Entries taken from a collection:

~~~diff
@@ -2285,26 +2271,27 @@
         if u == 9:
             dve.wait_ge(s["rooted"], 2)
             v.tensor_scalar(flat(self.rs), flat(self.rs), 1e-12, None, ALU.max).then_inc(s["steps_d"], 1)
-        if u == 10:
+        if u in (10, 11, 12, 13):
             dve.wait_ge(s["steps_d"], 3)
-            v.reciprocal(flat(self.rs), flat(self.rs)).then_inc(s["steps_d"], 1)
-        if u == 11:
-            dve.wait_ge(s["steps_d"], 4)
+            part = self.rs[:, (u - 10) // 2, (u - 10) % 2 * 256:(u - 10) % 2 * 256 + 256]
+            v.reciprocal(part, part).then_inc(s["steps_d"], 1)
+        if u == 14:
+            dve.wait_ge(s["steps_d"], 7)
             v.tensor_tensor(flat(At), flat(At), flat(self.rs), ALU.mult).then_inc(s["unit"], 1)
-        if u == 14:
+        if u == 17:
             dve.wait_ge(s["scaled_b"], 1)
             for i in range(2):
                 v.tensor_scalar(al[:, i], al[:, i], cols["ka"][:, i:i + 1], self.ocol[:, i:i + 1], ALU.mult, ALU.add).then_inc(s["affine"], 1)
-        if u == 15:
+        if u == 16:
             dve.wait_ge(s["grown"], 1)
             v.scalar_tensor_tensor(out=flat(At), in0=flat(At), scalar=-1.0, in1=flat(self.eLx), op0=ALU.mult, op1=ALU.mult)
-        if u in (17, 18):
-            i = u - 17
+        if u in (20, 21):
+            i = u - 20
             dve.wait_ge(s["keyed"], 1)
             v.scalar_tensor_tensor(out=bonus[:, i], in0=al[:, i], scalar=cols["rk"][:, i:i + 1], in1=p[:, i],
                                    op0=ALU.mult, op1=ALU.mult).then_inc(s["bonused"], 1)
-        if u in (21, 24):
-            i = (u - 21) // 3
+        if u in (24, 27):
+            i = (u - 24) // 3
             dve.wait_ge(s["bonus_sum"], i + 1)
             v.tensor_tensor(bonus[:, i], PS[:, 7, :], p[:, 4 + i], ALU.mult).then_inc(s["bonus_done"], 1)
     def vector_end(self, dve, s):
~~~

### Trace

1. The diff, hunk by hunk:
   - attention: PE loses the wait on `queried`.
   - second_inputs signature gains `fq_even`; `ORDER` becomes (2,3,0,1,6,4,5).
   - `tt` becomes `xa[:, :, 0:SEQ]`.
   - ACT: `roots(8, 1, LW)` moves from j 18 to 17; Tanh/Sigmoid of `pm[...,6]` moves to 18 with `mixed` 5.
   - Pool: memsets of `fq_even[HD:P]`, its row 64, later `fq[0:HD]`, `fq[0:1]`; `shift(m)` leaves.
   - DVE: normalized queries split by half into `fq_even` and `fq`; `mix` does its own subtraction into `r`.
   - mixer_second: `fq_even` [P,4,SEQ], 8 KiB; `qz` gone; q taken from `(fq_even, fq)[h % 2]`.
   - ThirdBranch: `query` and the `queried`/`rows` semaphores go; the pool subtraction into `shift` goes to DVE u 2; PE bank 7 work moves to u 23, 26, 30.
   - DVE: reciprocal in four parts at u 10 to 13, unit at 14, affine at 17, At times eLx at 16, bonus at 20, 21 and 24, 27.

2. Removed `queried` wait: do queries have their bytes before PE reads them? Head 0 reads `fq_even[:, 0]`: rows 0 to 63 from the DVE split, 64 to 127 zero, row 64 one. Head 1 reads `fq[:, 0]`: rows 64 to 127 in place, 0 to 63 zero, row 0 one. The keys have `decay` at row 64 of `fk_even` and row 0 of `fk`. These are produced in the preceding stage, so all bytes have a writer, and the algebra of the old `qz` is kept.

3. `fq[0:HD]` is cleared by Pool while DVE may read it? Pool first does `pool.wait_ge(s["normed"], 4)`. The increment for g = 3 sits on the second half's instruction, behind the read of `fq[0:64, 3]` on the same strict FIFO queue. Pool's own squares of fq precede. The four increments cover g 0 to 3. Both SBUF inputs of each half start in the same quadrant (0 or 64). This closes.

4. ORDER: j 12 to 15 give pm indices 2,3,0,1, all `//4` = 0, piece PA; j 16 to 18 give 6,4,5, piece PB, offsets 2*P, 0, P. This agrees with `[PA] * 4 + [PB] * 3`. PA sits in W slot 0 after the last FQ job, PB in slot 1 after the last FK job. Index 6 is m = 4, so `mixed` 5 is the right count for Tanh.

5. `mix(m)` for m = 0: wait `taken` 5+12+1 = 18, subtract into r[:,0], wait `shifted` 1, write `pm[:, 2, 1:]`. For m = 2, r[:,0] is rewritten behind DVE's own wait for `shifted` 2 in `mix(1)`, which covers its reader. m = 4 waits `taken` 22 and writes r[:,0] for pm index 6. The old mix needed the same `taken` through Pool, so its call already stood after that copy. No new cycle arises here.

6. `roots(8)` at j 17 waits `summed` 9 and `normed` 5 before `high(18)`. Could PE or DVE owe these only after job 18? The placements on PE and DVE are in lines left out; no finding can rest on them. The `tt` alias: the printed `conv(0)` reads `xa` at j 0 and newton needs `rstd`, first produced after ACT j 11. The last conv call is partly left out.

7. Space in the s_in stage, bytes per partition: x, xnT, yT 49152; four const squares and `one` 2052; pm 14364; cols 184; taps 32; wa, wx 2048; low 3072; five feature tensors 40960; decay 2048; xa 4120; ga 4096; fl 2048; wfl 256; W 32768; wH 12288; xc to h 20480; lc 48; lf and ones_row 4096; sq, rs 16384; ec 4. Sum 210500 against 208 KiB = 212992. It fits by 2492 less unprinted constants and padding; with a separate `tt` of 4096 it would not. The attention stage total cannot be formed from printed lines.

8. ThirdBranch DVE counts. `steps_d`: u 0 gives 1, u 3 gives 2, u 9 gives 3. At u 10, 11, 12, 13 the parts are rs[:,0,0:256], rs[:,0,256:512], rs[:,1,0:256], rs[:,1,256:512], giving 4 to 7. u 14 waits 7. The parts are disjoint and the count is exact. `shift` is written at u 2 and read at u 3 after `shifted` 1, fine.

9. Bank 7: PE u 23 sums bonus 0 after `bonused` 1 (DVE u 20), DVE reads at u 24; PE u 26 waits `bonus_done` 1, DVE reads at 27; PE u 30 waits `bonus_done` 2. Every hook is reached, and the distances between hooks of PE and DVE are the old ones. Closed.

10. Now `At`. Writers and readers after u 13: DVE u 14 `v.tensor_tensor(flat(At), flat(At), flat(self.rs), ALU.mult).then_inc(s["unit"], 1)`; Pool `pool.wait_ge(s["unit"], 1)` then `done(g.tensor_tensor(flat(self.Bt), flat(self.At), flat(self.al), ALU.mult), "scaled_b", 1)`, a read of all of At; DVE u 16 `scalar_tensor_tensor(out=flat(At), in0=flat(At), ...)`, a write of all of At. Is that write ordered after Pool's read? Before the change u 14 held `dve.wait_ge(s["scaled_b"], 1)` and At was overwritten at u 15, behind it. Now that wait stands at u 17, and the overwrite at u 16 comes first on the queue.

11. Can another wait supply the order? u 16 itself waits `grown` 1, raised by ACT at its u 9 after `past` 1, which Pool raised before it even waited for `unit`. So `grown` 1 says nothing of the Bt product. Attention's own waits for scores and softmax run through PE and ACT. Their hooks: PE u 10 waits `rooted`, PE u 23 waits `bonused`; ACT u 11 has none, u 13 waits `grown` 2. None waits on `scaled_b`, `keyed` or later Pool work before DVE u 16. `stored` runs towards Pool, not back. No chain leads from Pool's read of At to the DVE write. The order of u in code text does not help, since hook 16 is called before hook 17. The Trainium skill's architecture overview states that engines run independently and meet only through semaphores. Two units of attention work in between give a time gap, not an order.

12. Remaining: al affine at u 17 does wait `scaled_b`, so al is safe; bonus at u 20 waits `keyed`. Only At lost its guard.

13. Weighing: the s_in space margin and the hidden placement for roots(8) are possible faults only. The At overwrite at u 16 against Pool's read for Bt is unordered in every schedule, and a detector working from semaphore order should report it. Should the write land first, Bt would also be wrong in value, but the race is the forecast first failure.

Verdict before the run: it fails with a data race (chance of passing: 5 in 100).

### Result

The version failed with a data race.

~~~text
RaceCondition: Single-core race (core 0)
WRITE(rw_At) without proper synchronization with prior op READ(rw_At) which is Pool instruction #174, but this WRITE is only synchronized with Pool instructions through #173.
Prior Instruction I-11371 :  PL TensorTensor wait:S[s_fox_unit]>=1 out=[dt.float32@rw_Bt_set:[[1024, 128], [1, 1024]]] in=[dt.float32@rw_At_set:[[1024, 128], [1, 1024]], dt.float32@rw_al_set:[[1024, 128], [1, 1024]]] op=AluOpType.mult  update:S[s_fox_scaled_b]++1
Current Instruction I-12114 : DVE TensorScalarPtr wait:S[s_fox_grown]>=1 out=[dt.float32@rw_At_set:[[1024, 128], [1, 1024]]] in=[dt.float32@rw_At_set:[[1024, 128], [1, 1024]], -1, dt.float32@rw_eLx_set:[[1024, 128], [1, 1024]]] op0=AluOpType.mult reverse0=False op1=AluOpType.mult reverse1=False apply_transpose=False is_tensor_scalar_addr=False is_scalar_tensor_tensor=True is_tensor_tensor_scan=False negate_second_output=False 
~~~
---
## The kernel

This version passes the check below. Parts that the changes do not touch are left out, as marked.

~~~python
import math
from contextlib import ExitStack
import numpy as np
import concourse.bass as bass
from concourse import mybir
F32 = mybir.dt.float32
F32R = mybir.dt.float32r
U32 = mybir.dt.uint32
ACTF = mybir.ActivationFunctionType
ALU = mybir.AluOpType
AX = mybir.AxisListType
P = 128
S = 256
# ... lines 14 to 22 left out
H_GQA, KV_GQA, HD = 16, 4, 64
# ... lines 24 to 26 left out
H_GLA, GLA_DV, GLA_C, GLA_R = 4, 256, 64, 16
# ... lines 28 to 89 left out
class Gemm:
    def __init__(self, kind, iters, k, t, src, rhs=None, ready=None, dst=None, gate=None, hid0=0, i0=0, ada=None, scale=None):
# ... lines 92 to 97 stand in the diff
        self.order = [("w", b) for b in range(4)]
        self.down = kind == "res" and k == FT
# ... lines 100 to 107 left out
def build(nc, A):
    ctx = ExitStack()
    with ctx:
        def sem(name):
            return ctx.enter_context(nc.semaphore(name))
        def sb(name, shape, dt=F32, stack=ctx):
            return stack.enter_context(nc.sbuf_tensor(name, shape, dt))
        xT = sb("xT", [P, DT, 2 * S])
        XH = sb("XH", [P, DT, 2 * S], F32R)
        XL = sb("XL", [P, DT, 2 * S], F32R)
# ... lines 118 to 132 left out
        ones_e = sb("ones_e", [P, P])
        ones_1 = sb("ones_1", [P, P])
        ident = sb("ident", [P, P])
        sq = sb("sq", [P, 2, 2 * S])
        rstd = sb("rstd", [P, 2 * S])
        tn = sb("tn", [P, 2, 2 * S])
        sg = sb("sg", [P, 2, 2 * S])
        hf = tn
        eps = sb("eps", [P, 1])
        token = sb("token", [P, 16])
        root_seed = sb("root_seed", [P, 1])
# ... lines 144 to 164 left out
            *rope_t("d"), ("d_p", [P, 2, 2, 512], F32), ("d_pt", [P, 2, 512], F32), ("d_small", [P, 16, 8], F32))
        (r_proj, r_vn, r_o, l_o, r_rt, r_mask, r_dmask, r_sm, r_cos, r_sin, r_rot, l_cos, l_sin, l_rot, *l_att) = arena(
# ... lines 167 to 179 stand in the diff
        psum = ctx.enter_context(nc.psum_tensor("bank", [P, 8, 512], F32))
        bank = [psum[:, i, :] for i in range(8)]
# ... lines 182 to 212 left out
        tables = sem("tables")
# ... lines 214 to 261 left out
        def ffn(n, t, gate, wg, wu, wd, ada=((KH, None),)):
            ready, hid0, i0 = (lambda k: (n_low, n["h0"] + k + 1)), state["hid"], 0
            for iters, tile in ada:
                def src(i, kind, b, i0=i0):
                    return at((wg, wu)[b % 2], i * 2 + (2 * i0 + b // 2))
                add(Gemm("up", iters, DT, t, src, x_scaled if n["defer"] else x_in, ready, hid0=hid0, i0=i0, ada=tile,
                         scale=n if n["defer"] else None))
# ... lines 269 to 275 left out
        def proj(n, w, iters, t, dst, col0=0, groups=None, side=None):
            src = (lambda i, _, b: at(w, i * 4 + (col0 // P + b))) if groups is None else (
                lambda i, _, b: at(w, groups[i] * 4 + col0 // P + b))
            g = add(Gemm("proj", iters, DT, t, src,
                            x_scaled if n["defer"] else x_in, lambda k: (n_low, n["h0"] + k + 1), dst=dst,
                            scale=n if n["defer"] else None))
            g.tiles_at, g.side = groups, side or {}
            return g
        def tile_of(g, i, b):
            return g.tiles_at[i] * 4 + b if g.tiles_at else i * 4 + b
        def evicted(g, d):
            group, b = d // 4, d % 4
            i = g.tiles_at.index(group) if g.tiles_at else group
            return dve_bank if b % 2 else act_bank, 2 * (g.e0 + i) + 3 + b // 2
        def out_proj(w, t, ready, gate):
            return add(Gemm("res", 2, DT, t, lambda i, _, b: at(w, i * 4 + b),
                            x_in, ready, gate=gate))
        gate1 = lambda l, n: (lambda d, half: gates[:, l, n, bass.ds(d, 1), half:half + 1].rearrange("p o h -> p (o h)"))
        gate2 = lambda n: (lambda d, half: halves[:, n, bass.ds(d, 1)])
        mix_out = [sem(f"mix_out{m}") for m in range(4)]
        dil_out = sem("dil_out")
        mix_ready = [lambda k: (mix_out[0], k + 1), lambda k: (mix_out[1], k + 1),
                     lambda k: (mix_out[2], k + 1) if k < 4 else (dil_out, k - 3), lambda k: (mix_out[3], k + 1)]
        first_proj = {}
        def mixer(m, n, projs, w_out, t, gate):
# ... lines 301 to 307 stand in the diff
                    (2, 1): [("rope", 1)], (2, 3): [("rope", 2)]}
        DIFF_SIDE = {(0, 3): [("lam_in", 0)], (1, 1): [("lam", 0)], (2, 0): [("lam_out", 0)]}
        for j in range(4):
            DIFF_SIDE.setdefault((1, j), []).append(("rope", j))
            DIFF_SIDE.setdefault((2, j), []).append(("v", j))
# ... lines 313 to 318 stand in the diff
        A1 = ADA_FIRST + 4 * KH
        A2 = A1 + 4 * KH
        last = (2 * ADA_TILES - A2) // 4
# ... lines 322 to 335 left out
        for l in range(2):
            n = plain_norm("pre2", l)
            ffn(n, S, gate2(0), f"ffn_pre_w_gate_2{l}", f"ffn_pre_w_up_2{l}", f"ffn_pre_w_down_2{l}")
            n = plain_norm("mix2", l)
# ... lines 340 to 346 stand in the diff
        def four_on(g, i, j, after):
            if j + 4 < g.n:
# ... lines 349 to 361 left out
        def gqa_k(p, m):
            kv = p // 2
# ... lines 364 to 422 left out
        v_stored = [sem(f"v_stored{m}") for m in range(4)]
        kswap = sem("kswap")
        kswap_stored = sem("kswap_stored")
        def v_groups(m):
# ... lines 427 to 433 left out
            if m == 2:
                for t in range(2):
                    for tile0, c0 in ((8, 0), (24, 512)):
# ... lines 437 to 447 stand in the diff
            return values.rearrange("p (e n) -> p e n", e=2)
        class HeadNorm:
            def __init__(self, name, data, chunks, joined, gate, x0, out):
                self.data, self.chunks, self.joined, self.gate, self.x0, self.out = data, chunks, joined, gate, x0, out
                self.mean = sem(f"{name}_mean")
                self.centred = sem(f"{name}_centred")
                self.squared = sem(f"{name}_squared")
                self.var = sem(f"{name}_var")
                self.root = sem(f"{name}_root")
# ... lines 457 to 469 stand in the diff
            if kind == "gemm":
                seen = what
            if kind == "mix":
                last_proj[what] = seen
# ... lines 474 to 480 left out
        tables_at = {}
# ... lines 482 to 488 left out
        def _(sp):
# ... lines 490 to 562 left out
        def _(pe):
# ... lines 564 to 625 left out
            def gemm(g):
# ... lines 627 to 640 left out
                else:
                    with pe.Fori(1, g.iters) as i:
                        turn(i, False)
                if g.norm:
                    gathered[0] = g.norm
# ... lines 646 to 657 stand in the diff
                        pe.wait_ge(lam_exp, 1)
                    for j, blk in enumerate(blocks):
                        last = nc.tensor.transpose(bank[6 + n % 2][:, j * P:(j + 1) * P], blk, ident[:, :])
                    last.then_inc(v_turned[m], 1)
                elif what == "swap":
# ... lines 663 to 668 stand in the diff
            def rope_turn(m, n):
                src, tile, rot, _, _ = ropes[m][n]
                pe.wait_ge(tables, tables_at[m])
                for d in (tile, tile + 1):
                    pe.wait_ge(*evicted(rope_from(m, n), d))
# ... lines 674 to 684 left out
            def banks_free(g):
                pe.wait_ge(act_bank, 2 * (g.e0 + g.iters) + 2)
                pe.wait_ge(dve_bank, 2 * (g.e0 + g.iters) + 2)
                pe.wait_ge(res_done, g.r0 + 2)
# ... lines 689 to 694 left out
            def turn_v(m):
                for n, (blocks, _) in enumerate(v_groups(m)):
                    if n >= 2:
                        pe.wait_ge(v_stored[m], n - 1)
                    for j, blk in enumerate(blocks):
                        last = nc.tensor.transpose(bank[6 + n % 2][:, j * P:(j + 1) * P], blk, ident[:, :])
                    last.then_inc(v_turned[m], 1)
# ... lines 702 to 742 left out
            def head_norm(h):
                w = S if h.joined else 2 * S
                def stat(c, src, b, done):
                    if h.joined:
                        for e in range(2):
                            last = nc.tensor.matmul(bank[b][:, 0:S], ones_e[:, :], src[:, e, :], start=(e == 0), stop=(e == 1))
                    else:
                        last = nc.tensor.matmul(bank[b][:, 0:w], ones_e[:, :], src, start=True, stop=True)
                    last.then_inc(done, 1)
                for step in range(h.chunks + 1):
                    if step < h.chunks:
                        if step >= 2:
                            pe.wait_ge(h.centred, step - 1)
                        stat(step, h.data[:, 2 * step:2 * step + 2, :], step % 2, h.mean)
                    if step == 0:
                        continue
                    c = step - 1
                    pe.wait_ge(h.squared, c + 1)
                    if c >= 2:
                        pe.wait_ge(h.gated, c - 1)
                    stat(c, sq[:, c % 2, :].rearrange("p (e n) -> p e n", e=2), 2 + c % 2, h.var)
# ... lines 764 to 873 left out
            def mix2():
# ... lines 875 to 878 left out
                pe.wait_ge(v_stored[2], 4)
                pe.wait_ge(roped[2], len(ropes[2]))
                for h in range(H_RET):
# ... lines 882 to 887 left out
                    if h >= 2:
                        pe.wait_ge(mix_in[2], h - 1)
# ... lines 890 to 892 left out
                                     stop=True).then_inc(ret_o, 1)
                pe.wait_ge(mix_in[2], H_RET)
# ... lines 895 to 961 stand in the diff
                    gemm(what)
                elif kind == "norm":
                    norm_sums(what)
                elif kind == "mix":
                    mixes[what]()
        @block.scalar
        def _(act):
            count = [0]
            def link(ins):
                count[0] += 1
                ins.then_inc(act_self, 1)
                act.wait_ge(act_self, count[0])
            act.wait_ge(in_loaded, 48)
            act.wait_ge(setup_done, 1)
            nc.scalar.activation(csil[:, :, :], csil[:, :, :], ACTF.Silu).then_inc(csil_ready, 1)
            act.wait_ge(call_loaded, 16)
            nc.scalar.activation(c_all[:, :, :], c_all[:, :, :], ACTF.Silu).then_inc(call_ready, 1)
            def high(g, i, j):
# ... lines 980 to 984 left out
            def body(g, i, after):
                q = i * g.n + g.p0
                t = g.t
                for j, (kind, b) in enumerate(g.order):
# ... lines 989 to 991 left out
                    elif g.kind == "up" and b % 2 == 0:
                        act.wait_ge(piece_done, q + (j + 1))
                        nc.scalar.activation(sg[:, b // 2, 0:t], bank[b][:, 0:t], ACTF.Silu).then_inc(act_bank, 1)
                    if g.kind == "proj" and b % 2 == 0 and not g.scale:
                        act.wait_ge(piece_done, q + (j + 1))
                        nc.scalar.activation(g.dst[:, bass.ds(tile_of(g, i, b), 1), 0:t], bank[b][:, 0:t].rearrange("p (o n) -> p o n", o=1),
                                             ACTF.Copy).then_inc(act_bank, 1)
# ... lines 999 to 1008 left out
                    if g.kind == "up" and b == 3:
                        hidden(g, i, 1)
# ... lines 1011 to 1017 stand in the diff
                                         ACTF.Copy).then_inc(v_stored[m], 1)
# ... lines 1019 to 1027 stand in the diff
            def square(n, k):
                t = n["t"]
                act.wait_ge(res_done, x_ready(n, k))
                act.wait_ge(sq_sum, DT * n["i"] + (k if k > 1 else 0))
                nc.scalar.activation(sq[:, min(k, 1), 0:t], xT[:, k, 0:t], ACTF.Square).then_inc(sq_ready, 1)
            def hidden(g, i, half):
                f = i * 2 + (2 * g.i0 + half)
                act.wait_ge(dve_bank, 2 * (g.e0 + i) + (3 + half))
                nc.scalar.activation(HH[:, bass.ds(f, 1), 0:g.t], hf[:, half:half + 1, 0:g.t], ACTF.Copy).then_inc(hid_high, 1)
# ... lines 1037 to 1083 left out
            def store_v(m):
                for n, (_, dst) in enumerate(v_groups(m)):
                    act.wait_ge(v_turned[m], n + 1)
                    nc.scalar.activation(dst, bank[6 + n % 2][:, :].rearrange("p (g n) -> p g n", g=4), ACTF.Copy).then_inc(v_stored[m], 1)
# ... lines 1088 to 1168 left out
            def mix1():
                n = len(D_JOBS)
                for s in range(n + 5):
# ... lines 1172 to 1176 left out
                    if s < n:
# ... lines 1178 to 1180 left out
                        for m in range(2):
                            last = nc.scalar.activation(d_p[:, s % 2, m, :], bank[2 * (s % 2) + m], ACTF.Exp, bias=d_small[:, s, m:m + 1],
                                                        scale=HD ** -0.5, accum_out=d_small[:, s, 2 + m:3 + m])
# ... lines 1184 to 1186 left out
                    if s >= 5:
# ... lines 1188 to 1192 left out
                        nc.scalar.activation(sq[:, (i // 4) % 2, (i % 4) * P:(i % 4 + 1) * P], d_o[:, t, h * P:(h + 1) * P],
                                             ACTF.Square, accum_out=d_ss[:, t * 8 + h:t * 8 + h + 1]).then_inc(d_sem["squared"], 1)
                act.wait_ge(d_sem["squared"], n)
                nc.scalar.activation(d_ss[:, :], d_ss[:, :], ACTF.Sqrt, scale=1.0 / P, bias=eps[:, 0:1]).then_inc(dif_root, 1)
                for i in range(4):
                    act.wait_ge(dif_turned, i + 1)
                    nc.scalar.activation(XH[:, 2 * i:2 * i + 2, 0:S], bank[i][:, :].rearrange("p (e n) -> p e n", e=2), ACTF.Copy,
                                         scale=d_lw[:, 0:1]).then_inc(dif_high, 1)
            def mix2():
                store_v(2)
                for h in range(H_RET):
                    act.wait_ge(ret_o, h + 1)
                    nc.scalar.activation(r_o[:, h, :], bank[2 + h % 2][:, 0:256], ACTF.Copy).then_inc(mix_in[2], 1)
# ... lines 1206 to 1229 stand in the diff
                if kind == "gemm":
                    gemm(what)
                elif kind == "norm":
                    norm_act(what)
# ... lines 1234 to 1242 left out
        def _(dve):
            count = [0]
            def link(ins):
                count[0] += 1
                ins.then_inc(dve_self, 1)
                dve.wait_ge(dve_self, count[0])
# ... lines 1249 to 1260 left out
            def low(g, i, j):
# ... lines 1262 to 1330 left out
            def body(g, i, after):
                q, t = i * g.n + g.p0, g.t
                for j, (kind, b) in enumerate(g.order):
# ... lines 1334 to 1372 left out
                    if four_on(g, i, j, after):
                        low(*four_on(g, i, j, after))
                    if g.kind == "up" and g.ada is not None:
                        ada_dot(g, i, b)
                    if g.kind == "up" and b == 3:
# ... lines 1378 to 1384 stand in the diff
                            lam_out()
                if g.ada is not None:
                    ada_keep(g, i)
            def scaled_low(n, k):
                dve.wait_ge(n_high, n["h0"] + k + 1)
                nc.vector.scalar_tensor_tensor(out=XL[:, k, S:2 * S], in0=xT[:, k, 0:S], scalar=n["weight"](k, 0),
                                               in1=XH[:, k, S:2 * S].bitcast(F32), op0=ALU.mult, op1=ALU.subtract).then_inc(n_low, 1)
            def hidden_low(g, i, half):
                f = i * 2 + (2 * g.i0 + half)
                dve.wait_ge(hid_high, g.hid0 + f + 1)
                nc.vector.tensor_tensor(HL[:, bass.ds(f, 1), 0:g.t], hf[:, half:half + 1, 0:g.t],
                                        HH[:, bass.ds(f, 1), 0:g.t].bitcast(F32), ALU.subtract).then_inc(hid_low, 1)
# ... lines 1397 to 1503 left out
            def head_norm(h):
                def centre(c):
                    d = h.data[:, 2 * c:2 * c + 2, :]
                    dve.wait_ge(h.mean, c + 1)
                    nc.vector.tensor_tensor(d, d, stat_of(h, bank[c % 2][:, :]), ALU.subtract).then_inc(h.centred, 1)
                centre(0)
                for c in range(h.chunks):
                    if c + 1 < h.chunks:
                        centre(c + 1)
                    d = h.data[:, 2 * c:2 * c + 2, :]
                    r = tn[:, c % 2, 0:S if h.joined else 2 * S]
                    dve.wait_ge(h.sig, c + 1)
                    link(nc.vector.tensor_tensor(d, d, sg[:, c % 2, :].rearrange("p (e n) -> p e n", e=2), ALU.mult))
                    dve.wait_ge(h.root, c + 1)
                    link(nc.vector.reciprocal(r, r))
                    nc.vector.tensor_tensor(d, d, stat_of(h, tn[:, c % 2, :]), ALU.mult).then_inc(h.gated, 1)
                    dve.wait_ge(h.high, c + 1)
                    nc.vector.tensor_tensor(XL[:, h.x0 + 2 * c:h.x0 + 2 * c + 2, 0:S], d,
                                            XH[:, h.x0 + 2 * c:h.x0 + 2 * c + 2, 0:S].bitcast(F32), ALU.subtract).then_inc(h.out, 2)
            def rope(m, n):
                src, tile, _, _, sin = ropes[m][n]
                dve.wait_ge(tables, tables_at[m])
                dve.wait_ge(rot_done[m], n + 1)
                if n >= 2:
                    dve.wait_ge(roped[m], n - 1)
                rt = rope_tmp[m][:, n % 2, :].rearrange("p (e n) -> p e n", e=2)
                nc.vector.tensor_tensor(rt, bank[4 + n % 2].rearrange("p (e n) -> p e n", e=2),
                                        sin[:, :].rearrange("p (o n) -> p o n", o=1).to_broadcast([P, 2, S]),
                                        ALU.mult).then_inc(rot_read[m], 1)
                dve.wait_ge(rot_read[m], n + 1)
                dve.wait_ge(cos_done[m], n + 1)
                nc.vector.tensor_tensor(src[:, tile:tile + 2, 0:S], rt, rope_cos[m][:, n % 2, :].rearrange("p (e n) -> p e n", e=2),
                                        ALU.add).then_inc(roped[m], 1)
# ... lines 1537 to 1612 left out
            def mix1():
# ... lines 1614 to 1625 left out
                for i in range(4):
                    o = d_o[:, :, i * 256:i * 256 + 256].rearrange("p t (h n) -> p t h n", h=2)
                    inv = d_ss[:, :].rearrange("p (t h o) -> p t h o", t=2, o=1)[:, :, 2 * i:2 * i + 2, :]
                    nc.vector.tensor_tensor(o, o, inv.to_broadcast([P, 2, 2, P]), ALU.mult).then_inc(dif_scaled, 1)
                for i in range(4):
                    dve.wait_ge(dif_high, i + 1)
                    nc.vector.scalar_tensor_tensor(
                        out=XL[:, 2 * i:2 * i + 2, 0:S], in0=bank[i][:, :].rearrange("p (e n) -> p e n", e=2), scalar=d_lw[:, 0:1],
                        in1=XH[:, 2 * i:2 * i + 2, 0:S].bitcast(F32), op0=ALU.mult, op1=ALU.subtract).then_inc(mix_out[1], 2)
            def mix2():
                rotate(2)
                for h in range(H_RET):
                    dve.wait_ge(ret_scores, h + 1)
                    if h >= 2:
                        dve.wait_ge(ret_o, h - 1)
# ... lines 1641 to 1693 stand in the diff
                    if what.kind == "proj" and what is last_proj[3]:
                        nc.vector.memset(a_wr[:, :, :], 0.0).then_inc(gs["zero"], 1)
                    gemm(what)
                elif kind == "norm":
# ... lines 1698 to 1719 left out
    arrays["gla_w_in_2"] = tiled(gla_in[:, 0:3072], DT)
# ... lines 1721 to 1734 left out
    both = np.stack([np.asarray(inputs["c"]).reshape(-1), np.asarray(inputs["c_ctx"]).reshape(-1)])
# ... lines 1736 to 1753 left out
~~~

### [DIRECTIONS]
The required answer is the exact run of lines above starting at the line with "- DVE: reciprocal" and ending at the line with "4. ORDER: j", with both ends present.

### [ANSWER]
   - DVE: reciprocal in four parts at u 10 to 13, unit at 14, affine at 17, At times eLx at 16, bonus at 20, 21 and 24, 27.

2. Removed `queried` wait: do queries have their bytes before PE reads them? Head 0 reads `fq_even[:, 0]`: rows 0 to 63 from the DVE split, 64 to 127 zero, row 64 one. Head 1 reads `fq[:, 0]`: rows 64 to 127 in place, 0 to 63 zero, row 0 one. The keys have `decay` at row 64 of `fk_even` and row 0 of `fk`. These are produced in the preceding stage, so all bytes have a writer, and the algebra of the old `qz` is kept.

3. `fq[0:HD]` is cleared by Pool while DVE may read it? Pool first does `pool.wait_ge(s["normed"], 4)`. The increment for g = 3 sits on the second half's instruction, behind the read of `fq[0:64, 3]` on the same strict FIFO queue. Pool's own squares of fq precede. The four increments cover g 0 to 3. Both SBUF inputs of each half start in the same quadrant (0 or 64). This closes.

4. ORDER: j 12 to 15 give pm indices 2,3,0,1, all `//4` = 0, piece PA; j 16 to 18 give 6,4,5, piece PB, offsets 2*P, 0, P. This agrees with `[PA] * 4 + [PB] * 3`. PA sits in W slot 0 after the last FQ job, PB in slot 1 after the last FK job. Index 6 is m = 4, so `mixed` 5 is the right count for Tanh.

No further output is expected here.